=== The problem ===
On how many lines of the data below does the word "weight" appear? Reply with the number only.

=== Data extracts ===
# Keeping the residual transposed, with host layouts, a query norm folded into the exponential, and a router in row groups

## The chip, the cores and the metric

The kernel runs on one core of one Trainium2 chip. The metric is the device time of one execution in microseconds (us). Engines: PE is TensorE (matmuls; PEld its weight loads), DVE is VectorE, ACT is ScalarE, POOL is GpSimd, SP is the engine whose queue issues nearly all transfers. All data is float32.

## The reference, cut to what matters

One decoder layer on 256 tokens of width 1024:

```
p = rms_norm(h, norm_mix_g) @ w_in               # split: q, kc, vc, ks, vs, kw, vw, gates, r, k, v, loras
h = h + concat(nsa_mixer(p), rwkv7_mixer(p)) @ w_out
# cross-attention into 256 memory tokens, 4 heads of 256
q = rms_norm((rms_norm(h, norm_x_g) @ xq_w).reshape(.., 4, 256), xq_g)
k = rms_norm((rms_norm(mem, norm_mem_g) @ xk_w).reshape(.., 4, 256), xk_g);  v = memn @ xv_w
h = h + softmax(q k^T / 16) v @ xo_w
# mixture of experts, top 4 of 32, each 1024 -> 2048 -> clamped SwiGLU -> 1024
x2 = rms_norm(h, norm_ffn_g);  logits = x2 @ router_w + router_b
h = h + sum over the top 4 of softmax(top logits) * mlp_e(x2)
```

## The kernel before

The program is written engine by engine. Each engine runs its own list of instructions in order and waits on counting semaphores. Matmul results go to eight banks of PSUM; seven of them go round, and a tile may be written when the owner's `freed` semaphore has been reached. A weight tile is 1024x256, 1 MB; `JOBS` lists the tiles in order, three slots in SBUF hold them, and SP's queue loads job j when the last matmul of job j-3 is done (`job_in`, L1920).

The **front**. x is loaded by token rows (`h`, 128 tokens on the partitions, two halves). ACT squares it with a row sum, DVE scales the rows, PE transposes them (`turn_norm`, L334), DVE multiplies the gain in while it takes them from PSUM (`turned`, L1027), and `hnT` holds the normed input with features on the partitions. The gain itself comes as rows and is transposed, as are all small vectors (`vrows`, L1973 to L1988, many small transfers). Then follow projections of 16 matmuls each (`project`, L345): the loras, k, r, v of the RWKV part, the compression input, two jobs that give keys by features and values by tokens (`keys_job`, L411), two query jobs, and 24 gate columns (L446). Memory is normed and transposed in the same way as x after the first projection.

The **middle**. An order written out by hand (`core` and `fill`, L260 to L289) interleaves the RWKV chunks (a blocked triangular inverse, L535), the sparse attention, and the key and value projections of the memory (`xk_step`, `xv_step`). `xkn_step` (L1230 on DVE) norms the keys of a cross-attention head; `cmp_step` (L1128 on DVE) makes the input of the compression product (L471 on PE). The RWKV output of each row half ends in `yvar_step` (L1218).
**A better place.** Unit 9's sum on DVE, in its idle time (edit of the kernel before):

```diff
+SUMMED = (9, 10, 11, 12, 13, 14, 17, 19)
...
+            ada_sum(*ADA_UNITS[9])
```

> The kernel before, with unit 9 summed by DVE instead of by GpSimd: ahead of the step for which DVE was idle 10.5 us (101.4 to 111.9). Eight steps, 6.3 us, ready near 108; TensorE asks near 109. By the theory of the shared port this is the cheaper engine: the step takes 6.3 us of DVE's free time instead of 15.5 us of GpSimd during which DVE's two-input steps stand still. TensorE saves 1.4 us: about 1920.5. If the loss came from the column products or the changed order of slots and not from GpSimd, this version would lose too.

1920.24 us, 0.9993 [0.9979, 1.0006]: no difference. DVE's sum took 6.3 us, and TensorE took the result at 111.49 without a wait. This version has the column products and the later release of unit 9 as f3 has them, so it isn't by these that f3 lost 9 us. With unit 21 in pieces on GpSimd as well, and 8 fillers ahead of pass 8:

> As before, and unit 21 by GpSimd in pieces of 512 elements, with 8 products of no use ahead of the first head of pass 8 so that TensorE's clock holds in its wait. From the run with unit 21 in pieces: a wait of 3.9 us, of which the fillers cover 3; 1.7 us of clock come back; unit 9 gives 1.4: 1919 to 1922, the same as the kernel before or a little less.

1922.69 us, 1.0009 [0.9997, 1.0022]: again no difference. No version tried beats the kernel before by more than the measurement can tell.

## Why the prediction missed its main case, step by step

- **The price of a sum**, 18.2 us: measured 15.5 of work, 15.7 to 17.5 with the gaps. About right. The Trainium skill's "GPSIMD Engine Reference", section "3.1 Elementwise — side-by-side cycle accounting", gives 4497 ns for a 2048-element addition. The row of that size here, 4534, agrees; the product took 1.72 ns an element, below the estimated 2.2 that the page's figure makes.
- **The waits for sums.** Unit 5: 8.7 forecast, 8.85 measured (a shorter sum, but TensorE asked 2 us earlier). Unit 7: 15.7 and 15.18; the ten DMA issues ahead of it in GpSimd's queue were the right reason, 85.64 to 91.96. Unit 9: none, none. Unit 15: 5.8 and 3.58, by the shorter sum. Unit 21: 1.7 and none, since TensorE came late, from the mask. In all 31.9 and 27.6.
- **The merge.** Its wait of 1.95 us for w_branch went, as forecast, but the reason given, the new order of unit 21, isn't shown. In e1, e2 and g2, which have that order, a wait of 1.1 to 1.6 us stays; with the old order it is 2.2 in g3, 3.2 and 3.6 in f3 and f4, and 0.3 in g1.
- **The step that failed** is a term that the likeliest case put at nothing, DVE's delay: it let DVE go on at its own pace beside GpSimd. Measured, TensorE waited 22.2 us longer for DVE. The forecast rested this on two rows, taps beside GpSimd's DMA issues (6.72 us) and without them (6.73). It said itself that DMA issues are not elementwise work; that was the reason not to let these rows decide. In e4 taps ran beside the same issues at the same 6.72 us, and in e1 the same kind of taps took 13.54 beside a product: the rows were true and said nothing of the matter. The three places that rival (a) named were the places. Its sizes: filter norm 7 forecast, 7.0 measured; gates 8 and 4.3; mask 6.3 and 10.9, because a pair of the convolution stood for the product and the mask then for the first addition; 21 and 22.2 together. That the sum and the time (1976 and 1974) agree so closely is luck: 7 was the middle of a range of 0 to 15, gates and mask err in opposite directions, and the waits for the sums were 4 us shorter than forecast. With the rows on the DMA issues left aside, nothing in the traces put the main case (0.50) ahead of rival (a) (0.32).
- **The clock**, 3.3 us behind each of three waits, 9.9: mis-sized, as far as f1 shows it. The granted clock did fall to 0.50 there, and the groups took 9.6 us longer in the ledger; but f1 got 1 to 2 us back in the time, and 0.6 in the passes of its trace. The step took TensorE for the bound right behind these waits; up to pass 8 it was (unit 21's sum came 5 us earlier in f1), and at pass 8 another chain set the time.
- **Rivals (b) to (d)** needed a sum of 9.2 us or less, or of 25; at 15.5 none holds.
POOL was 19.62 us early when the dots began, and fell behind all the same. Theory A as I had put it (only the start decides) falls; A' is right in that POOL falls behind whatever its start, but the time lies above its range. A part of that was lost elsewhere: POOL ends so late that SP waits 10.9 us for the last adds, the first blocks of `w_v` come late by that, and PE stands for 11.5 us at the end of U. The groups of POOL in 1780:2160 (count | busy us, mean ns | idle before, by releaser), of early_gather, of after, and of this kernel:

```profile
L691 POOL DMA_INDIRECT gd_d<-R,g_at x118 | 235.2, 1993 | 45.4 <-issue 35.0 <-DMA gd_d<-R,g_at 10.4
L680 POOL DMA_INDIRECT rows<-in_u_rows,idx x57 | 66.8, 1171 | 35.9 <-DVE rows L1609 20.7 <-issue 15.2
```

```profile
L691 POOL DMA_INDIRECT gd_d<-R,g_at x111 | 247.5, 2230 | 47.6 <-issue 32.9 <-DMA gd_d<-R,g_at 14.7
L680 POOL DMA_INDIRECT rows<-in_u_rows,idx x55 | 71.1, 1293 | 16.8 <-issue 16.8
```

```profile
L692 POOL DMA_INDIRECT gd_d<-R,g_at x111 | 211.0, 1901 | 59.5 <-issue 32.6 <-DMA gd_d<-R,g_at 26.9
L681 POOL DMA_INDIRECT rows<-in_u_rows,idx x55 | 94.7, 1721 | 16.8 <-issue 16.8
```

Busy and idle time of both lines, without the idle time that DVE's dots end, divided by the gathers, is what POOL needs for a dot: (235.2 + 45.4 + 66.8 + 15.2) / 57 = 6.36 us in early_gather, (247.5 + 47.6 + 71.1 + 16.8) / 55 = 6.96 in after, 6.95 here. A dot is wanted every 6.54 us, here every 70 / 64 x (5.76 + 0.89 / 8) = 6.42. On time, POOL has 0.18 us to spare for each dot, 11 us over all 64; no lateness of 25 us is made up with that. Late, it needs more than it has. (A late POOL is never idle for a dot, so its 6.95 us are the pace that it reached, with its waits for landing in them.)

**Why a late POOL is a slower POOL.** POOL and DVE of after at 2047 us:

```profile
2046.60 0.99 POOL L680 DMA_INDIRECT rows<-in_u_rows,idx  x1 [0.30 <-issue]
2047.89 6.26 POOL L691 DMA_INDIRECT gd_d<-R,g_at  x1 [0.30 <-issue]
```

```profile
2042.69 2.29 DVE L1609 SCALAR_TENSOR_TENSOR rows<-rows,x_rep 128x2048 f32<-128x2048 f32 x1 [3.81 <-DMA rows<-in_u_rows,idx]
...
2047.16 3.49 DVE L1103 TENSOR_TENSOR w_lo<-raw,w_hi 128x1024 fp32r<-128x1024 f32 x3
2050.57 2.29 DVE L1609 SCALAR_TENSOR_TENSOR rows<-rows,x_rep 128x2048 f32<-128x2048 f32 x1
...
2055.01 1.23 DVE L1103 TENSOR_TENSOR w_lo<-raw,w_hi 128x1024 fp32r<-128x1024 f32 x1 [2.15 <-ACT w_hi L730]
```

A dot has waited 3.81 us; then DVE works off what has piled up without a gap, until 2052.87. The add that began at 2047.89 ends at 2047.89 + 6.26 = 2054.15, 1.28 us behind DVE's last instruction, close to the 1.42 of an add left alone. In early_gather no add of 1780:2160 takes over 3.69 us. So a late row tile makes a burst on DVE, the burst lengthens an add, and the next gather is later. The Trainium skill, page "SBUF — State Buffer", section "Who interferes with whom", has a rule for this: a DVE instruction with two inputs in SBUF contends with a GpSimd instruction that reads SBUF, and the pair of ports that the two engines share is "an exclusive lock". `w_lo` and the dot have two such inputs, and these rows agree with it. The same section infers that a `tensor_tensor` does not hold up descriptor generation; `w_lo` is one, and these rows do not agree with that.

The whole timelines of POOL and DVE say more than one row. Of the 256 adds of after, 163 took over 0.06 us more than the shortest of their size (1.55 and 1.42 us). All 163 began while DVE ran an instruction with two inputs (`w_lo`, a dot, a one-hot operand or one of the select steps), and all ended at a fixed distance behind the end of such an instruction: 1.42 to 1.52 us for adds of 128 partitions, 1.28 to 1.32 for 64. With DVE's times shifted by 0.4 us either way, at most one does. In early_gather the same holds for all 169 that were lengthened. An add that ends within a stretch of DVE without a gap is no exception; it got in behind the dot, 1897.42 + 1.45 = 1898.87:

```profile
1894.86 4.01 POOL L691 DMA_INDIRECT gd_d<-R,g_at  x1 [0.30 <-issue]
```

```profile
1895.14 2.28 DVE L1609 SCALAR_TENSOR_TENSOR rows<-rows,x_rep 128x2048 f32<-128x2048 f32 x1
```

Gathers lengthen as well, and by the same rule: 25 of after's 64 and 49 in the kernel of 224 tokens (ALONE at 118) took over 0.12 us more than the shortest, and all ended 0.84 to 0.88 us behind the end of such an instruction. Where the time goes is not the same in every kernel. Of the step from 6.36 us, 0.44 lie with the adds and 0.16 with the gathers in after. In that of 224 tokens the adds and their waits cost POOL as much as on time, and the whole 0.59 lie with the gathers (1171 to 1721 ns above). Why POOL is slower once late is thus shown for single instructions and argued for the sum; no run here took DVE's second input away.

=== Answer to this task ===
2